◆ The data:
▽

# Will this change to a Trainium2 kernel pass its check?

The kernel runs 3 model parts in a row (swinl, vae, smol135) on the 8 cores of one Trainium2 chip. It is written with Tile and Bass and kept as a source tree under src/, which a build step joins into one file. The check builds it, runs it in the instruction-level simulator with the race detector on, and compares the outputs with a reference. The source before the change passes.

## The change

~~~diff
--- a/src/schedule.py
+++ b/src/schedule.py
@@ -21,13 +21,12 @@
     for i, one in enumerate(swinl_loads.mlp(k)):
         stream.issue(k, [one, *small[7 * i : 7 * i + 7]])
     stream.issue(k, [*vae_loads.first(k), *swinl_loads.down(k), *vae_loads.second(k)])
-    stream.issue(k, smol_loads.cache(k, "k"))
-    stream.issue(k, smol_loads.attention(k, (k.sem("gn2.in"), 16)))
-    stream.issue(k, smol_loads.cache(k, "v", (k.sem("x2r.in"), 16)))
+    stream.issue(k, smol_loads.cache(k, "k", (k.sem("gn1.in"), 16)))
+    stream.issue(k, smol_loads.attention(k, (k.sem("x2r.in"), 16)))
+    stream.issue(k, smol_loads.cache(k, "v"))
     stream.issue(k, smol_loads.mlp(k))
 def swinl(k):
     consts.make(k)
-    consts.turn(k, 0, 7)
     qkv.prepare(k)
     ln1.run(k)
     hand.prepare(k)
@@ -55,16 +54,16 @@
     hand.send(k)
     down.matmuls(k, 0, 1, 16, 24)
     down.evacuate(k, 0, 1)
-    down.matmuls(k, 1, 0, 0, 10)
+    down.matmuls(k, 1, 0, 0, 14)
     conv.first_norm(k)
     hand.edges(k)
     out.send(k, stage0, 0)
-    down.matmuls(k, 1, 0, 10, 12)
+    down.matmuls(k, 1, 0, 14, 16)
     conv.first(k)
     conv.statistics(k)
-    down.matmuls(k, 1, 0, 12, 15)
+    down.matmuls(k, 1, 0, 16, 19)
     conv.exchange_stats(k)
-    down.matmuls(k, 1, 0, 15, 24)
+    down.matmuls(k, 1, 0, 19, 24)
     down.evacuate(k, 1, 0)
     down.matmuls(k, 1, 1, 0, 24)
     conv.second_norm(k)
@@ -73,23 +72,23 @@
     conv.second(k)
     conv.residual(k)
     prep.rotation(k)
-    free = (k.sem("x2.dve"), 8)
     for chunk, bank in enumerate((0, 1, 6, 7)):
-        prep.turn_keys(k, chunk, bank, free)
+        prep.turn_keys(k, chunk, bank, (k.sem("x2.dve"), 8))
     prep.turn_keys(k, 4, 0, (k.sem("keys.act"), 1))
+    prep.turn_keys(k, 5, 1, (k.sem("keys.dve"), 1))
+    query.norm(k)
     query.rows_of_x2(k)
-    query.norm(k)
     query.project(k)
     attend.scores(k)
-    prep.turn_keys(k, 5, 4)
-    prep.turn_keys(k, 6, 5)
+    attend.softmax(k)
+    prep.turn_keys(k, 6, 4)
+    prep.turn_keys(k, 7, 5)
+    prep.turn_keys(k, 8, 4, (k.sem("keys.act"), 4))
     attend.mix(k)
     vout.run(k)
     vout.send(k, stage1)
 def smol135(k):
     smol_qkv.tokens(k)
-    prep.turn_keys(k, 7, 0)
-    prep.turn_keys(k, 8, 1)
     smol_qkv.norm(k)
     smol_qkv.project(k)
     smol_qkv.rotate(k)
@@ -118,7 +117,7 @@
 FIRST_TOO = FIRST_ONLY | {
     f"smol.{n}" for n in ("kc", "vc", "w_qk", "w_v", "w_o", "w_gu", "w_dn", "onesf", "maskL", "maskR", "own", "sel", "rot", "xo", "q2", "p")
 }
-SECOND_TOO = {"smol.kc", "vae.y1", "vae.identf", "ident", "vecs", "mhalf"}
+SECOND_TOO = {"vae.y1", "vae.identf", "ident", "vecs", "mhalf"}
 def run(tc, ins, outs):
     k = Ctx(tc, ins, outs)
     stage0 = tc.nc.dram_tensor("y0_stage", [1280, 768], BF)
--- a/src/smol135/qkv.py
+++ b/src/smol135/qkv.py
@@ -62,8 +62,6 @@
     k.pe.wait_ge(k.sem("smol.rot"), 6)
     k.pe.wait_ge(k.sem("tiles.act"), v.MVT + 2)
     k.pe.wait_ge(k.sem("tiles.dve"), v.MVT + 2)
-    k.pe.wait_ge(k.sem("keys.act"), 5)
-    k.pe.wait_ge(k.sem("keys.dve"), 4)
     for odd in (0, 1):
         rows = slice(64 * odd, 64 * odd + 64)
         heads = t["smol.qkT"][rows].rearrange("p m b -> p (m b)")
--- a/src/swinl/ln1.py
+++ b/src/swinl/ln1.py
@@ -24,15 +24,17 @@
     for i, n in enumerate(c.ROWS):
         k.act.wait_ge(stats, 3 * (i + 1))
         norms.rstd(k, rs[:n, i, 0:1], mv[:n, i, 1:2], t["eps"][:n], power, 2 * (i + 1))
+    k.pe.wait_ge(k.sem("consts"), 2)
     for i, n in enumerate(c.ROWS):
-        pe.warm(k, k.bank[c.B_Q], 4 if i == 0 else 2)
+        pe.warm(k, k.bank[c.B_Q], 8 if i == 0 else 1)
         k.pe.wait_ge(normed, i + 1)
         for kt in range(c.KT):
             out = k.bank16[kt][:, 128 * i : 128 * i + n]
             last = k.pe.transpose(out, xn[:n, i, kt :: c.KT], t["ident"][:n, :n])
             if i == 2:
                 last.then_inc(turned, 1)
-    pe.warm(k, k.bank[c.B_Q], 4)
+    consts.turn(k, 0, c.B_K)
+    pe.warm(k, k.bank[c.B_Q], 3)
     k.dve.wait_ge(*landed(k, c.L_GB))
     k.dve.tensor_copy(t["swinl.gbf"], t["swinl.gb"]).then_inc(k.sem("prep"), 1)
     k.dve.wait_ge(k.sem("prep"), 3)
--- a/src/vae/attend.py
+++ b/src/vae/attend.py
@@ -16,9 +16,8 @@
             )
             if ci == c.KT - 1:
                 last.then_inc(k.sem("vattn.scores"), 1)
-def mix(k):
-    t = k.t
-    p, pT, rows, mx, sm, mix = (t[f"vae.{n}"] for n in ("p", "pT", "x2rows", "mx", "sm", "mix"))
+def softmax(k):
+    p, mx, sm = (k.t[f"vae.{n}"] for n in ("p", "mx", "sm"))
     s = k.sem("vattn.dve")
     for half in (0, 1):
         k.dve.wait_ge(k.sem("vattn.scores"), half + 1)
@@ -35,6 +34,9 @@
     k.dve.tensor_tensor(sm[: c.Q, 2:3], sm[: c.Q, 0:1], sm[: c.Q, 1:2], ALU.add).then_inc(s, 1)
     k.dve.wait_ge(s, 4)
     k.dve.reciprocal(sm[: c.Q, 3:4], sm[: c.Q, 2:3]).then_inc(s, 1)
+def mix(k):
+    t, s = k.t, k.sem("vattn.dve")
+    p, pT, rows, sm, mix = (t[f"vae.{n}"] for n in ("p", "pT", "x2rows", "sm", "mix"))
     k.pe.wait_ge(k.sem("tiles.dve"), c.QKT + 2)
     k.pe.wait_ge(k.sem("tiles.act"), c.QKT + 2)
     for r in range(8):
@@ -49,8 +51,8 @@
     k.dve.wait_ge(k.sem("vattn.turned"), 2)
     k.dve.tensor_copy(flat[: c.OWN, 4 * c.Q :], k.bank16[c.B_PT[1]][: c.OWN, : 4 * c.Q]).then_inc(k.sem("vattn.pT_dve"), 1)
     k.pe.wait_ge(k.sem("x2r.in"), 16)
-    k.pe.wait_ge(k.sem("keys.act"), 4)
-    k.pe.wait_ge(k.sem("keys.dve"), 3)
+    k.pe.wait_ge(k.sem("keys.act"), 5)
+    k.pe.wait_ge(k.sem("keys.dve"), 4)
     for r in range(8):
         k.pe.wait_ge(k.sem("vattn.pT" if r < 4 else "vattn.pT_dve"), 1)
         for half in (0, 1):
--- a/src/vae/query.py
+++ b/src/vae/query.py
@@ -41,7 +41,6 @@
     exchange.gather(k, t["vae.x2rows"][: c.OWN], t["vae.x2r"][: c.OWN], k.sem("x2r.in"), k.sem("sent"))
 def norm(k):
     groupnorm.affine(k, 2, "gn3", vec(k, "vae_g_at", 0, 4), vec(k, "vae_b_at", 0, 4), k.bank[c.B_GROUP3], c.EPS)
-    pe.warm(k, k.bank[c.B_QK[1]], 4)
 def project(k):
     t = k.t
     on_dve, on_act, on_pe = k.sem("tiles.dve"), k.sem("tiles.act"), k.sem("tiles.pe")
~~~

△

◆ What you will do: Only the lines from the beginning of the entries through the line bearing "out.send(k, stage0, 0)" should be returned, each exactly as written.

◆ Result below:
# Will this change to a Trainium2 kernel pass its check?

The kernel runs 3 model parts in a row (swinl, vae, smol135) on the 8 cores of one Trainium2 chip. It is written with Tile and Bass and kept as a source tree under src/, which a build step joins into one file. The check builds it, runs it in the instruction-level simulator with the race detector on, and compares the outputs with a reference. The source before the change passes.

## The change

~~~diff
--- a/src/schedule.py
+++ b/src/schedule.py
@@ -21,13 +21,12 @@
     for i, one in enumerate(swinl_loads.mlp(k)):
         stream.issue(k, [one, *small[7 * i : 7 * i + 7]])
     stream.issue(k, [*vae_loads.first(k), *swinl_loads.down(k), *vae_loads.second(k)])
-    stream.issue(k, smol_loads.cache(k, "k"))
-    stream.issue(k, smol_loads.attention(k, (k.sem("gn2.in"), 16)))
-    stream.issue(k, smol_loads.cache(k, "v", (k.sem("x2r.in"), 16)))
+    stream.issue(k, smol_loads.cache(k, "k", (k.sem("gn1.in"), 16)))
+    stream.issue(k, smol_loads.attention(k, (k.sem("x2r.in"), 16)))
+    stream.issue(k, smol_loads.cache(k, "v"))
     stream.issue(k, smol_loads.mlp(k))
 def swinl(k):
     consts.make(k)
-    consts.turn(k, 0, 7)
     qkv.prepare(k)
     ln1.run(k)
     hand.prepare(k)
@@ -55,16 +54,16 @@
     hand.send(k)
     down.matmuls(k, 0, 1, 16, 24)
     down.evacuate(k, 0, 1)
-    down.matmuls(k, 1, 0, 0, 10)
+    down.matmuls(k, 1, 0, 0, 14)
     conv.first_norm(k)
     hand.edges(k)
     out.send(k, stage0, 0)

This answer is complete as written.